===== Source records =====

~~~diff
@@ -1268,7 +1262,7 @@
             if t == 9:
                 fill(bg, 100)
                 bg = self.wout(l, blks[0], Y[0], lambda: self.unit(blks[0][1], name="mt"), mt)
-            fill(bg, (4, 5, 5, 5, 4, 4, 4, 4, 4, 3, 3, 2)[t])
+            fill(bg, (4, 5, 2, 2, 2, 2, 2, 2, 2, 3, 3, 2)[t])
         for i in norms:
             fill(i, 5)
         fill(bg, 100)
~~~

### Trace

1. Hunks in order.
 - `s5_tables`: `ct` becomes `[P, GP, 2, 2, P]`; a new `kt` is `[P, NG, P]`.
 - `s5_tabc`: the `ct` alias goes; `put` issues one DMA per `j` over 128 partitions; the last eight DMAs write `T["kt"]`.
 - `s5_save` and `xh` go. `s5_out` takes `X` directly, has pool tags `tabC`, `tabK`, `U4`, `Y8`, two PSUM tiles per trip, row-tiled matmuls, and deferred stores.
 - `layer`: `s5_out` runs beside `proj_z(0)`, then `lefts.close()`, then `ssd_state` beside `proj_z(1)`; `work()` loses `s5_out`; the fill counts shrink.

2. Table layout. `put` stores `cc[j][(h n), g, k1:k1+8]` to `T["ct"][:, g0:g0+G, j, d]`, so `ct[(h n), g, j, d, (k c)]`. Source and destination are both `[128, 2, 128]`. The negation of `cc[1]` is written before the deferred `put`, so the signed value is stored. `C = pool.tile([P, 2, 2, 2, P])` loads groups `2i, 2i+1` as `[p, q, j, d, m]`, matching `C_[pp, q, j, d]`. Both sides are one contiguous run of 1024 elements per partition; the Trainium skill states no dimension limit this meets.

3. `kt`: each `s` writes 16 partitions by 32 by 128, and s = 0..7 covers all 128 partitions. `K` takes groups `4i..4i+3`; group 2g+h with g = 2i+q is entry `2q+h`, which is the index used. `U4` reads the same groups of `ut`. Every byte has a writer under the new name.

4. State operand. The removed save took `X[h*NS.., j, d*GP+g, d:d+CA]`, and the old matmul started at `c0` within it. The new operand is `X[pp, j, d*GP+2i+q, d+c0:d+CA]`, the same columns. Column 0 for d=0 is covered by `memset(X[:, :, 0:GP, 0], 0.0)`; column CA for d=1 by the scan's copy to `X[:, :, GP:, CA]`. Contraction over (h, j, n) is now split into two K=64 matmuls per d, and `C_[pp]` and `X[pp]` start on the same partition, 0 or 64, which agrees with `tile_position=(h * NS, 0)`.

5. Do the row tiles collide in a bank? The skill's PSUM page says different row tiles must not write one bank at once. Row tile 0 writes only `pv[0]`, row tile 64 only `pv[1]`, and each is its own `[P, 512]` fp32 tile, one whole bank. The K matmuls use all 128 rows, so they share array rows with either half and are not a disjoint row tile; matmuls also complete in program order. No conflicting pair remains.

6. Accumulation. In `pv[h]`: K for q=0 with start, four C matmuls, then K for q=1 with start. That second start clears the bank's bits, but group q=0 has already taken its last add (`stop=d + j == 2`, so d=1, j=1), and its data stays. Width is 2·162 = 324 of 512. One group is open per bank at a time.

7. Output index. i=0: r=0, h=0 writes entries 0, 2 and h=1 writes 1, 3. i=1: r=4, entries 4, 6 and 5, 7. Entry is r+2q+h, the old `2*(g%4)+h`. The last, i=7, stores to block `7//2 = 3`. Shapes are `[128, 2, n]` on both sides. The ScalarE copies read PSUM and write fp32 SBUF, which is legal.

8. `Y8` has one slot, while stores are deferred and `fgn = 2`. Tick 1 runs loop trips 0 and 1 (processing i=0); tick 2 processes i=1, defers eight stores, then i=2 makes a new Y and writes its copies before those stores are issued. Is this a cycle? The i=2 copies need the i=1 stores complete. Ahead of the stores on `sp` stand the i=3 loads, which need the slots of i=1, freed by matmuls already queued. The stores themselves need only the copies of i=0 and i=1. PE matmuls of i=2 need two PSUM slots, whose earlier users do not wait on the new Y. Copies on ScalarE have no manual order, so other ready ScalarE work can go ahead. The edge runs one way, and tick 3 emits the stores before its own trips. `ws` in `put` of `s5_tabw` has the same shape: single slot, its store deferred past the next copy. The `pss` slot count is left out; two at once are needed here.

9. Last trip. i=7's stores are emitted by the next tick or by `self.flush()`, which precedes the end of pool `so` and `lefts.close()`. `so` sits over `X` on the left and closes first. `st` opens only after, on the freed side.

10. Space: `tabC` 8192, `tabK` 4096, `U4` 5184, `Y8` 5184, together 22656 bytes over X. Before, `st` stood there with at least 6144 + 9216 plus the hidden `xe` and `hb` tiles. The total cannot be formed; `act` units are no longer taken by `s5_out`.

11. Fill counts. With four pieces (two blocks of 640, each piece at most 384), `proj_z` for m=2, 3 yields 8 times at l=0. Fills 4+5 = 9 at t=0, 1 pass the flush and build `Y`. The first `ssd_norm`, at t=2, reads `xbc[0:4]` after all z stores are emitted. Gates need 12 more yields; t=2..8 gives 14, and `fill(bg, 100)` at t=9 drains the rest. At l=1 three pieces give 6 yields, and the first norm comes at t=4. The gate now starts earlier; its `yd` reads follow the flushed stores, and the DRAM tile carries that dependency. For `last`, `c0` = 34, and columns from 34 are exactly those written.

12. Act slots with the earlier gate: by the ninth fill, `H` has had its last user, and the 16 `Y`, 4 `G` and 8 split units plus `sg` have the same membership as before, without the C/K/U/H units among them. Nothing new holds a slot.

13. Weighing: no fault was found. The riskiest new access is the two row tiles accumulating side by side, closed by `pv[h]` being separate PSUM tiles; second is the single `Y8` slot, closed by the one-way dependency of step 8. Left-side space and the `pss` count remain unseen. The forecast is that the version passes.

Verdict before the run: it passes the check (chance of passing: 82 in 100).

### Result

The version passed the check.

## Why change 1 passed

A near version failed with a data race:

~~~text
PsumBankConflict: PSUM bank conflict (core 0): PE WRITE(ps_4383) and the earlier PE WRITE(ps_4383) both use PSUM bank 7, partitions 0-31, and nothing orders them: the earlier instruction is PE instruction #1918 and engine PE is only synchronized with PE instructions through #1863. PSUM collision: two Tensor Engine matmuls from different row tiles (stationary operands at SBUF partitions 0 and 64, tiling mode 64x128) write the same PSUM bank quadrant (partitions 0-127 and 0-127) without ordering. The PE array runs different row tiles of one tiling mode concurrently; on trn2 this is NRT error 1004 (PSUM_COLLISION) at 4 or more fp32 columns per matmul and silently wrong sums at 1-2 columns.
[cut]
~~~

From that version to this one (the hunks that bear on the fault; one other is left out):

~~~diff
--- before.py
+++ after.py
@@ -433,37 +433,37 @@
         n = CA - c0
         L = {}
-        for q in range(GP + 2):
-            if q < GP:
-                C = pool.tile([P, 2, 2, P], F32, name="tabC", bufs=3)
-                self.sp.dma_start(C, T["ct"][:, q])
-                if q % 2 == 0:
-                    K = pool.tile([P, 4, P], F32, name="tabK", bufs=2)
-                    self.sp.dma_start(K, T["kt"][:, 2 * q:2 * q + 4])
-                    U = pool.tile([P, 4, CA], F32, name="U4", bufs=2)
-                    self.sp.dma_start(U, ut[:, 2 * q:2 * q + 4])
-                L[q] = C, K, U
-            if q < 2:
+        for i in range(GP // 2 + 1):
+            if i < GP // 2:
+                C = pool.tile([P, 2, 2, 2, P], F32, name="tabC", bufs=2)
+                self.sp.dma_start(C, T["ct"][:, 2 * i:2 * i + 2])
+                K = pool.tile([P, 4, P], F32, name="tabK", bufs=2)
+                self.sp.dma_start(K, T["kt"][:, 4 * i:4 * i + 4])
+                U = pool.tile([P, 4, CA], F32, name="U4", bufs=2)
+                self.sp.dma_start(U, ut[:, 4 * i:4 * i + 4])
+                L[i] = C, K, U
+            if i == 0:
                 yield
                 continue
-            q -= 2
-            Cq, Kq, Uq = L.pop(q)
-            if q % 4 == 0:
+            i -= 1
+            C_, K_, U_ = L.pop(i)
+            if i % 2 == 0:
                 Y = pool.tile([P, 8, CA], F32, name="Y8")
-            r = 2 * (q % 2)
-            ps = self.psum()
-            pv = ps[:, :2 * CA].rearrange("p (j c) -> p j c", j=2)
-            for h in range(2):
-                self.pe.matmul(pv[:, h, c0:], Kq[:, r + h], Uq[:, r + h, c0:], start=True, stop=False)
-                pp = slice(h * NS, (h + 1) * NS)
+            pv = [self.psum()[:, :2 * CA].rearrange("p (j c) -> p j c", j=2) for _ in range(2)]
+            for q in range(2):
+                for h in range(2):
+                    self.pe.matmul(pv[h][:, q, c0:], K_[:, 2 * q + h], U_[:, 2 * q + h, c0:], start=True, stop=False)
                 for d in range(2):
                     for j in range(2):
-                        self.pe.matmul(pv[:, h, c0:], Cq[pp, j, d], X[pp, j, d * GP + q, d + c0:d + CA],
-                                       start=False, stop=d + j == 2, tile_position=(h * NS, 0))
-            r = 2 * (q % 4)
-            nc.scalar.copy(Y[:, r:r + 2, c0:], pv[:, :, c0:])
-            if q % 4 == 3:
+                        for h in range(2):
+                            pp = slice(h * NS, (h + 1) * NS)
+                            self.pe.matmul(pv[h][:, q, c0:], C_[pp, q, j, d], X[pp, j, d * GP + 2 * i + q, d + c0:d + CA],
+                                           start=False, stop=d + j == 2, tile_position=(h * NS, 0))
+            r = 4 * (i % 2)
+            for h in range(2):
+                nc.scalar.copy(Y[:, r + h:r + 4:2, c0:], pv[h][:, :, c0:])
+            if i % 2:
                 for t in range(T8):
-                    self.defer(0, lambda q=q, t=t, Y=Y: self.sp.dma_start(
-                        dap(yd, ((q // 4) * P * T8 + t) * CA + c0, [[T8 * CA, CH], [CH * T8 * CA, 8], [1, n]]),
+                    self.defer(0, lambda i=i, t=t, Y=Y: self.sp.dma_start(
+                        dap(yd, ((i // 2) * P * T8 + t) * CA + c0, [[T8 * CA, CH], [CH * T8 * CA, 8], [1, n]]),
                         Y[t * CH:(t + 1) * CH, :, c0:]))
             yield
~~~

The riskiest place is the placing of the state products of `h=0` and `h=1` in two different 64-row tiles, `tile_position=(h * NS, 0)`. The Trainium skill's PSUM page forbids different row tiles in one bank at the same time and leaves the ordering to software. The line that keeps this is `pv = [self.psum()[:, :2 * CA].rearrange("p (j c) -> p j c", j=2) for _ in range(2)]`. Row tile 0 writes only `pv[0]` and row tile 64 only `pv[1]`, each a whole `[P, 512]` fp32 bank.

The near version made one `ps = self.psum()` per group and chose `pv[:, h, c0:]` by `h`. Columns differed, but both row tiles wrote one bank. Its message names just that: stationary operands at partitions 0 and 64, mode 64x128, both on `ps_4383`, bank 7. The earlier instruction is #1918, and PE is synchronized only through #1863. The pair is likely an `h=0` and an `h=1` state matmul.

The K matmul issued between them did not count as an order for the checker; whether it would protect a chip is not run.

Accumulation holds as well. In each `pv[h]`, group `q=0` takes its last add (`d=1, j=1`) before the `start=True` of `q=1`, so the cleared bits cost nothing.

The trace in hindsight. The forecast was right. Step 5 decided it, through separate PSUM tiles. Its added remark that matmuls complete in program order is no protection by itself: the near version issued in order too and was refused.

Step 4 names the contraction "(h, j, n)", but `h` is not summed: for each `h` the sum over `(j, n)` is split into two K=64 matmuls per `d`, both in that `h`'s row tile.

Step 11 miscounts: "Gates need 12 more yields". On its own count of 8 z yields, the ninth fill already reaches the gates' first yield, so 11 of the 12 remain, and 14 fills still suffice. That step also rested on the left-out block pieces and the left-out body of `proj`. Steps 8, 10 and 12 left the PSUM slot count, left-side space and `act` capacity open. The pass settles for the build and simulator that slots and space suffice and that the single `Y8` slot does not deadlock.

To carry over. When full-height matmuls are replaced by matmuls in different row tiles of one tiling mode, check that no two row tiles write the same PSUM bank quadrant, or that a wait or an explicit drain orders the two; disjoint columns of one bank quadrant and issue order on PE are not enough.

=====

Task
Each line above that holds the string "lefts" should be copied and shown.

Response to this task
 - `layer`: `s5_out` runs beside `proj_z(0)`, then `lefts.close()`, then `ssd_state` beside `proj_z(1)`; `work()` loses `s5_out`; the fill counts shrink.
9. Last trip. i=7's stores are emitted by the next tick or by `self.flush()`, which precedes the end of pool `so` and `lefts.close()`. `so` sits over `X` on the left and closes first. `st` opens only after, on the freed side.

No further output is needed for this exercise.